Task to complete.
If a line in the entries includes "still", show that line.

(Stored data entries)
====
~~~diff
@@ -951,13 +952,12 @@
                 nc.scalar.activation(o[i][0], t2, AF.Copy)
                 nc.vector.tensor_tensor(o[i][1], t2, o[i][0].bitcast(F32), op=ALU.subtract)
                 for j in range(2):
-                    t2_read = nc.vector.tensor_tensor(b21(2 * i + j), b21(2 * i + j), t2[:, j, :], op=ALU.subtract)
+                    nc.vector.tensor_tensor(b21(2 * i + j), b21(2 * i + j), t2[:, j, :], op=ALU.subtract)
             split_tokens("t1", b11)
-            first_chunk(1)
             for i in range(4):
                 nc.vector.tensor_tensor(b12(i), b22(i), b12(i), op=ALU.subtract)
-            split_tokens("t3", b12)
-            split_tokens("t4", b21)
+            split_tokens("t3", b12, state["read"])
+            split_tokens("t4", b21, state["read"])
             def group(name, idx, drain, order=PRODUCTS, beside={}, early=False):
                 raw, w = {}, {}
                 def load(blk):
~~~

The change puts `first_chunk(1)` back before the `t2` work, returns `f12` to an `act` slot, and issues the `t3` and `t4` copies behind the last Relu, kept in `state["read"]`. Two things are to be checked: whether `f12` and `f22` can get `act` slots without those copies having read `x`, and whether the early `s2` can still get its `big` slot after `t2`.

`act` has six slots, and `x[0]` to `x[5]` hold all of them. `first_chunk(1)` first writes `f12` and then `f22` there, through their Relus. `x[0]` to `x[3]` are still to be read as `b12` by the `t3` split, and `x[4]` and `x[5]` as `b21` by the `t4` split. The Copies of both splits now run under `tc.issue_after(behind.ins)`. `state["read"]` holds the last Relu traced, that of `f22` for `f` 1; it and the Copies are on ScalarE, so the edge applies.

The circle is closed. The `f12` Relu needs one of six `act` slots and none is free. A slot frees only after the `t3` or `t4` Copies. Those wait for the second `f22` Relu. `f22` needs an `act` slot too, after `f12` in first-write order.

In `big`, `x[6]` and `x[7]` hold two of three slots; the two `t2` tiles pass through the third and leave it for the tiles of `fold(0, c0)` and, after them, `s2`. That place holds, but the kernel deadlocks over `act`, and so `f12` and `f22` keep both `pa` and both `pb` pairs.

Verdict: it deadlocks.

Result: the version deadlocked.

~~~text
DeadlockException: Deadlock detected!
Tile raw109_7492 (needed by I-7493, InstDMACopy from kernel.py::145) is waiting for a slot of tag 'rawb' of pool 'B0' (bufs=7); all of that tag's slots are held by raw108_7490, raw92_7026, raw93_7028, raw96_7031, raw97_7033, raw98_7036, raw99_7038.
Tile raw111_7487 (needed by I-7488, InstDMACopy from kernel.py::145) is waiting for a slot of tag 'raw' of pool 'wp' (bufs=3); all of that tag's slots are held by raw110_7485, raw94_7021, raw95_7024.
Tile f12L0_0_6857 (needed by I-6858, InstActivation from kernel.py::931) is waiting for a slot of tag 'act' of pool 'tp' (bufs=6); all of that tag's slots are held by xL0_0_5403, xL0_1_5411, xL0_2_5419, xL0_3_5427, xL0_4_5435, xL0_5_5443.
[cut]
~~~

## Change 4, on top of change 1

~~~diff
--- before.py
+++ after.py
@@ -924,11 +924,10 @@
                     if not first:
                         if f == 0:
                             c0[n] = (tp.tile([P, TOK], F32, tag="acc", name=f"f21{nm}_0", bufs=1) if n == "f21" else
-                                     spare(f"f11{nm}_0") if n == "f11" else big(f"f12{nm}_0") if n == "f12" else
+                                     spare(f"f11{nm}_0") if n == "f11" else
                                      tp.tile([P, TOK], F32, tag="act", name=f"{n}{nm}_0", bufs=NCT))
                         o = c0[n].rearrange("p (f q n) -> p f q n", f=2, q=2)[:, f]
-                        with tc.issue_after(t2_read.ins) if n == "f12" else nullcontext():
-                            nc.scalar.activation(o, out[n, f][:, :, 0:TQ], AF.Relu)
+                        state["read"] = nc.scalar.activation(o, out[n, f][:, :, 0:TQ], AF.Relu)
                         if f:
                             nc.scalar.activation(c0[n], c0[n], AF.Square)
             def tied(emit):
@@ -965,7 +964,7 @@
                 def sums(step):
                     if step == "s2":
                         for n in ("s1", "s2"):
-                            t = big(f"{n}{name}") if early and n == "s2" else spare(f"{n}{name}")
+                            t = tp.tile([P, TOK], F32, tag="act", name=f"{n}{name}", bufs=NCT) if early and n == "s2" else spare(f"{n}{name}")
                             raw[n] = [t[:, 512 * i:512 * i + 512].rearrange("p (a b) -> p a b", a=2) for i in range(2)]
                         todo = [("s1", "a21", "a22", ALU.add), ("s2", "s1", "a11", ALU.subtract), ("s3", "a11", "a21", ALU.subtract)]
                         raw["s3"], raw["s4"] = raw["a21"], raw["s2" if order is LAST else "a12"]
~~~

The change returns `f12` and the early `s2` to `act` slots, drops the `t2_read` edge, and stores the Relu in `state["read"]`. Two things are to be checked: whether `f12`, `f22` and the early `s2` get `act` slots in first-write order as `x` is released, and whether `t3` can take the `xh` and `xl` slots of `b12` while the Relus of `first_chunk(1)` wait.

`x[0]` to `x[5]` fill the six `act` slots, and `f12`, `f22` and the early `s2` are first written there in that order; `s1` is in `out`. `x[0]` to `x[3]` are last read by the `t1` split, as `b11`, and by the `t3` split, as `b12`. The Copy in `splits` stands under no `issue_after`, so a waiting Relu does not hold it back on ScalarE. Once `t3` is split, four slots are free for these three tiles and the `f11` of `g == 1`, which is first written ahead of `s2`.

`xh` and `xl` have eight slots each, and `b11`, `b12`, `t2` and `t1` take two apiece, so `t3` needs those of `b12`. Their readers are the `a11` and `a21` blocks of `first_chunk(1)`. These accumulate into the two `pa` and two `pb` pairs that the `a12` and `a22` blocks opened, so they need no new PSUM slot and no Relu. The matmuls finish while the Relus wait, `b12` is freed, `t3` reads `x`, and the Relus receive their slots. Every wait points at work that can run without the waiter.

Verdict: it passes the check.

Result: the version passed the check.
====
Result of this exercise.
The change puts `first_chunk(1)` back before the `t2` work, returns `f12` to an `act` slot, and issues the `t3` and `t4` copies behind the last Relu, kept in `state["read"]`. Two things are to be checked: whether `f12` and `f22` can get `act` slots without those copies having read `x`, and whether the early `s2` can still get its `big` slot after `t2`.
`act` has six slots, and `x[0]` to `x[5]` hold all of them. `first_chunk(1)` first writes `f12` and then `f22` there, through their Relus. `x[0]` to `x[3]` are still to be read as `b12` by the `t3` split, and `x[4]` and `x[5]` as `b21` by the `t4` split. The Copies of both splits now run under `tc.issue_after(behind.ins)`. `state["read"]` holds the last Relu traced, that of `f22` for `f` 1; it and the Copies are on ScalarE, so the edge applies.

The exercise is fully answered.